Records from a dataset:
◆ ◆ ◆
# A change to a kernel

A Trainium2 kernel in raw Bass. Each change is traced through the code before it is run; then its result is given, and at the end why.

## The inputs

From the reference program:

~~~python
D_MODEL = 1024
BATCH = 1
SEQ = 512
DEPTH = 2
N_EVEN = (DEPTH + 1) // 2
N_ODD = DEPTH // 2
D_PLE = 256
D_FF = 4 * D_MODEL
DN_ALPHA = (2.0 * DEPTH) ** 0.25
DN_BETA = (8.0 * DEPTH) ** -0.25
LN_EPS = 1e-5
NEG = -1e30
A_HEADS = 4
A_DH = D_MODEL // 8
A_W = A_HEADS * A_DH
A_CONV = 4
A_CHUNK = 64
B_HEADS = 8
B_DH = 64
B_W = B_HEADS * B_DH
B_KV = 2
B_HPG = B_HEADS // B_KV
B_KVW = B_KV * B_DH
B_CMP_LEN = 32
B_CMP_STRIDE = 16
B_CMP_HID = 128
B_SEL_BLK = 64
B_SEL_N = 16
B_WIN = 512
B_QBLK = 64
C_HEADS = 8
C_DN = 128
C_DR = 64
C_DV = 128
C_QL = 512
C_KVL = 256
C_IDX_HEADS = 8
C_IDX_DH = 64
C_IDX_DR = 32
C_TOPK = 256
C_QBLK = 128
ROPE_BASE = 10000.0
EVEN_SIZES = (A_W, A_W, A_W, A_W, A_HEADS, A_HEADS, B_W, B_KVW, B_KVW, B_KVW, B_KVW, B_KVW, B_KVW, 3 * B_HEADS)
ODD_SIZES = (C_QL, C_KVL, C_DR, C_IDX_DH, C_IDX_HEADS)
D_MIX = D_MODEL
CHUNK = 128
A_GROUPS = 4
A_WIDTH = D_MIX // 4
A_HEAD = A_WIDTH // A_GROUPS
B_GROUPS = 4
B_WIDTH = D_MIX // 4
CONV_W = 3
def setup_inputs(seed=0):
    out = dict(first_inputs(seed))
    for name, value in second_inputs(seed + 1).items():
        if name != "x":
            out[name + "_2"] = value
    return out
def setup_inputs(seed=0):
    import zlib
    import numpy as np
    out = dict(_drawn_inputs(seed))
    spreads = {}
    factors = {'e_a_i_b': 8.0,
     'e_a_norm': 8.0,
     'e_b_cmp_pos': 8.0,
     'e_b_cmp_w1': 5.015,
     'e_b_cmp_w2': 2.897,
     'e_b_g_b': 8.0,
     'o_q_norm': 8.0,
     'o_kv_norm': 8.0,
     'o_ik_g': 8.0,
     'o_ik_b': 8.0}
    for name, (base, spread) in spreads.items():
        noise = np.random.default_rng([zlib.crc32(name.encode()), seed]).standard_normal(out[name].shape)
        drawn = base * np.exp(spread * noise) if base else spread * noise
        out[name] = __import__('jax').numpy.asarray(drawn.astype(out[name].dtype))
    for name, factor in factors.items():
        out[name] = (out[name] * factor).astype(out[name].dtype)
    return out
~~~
◆ ◆ ◆
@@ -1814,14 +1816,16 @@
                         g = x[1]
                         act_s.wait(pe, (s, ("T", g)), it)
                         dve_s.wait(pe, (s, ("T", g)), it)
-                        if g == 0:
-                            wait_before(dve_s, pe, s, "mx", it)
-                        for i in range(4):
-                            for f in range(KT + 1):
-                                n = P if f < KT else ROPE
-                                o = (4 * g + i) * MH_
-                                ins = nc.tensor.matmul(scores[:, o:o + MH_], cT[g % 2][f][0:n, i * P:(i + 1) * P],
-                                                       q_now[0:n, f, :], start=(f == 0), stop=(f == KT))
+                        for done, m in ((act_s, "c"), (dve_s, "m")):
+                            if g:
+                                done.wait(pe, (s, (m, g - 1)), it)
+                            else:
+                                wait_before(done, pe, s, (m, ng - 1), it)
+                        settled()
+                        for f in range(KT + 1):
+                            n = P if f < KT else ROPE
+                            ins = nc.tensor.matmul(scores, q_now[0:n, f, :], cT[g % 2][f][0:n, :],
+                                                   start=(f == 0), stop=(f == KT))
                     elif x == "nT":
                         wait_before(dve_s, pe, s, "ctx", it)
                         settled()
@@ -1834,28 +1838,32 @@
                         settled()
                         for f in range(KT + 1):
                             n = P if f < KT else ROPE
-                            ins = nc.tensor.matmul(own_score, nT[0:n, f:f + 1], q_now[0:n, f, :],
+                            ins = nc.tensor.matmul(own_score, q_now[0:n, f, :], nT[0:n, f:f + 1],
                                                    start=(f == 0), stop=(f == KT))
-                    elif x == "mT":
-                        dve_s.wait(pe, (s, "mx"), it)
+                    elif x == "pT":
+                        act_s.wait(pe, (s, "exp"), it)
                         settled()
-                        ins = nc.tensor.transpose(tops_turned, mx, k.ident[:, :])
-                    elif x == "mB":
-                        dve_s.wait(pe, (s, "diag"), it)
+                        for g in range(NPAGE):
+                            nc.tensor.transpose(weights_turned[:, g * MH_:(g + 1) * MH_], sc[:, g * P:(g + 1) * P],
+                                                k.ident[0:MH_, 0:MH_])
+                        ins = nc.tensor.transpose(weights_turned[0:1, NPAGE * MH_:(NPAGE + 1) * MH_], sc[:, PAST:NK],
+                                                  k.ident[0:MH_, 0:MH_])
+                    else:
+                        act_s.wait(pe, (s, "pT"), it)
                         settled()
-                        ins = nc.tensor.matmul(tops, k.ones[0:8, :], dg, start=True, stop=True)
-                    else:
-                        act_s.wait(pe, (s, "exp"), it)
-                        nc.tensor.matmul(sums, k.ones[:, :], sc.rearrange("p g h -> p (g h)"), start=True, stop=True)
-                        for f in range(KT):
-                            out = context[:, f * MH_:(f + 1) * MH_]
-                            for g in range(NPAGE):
◆ ◆ ◆
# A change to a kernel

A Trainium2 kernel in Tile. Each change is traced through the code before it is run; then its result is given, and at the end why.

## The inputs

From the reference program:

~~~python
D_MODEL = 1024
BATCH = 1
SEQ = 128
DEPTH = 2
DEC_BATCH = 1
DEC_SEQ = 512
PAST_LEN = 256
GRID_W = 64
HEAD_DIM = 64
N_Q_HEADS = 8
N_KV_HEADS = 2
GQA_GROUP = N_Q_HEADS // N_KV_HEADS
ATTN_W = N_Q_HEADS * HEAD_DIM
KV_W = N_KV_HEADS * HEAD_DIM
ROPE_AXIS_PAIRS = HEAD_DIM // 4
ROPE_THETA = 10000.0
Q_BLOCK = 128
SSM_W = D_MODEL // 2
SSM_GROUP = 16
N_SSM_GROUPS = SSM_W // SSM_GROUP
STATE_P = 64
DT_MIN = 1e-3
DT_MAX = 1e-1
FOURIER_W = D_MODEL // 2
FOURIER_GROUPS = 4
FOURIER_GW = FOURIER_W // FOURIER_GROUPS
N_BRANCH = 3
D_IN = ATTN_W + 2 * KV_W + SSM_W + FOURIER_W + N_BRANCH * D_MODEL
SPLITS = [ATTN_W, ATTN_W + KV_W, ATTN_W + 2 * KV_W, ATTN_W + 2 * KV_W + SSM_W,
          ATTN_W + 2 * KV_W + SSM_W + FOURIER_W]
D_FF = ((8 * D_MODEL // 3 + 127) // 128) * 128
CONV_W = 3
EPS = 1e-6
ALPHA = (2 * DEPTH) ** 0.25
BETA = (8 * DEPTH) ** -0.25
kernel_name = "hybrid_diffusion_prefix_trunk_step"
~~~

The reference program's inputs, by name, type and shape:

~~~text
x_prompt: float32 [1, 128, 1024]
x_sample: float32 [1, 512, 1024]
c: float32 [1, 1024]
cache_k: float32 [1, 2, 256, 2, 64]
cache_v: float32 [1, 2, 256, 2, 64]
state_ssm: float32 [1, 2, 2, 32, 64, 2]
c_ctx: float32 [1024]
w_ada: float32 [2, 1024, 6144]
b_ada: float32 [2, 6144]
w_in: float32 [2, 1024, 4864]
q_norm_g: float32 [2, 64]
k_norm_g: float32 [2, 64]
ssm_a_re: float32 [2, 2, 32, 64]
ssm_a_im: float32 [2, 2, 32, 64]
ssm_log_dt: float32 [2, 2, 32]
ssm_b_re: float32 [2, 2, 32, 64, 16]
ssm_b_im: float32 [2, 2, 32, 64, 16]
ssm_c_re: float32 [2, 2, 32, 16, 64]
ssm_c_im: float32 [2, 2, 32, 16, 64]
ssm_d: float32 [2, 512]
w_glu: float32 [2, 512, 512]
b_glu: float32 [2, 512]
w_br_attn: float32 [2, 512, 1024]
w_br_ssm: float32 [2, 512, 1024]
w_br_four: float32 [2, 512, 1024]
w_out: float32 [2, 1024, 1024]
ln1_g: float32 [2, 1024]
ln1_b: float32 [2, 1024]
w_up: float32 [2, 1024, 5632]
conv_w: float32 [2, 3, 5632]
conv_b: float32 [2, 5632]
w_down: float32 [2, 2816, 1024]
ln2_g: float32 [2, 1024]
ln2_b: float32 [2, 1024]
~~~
◆ ◆ ◆
Lines above with "ident" in them are the ones to copy.

[Expected output]:
-                        ins = nc.tensor.transpose(tops_turned, mx, k.ident[:, :])
+                                                k.ident[0:MH_, 0:MH_])
+                                                  k.ident[0:MH_, 0:MH_])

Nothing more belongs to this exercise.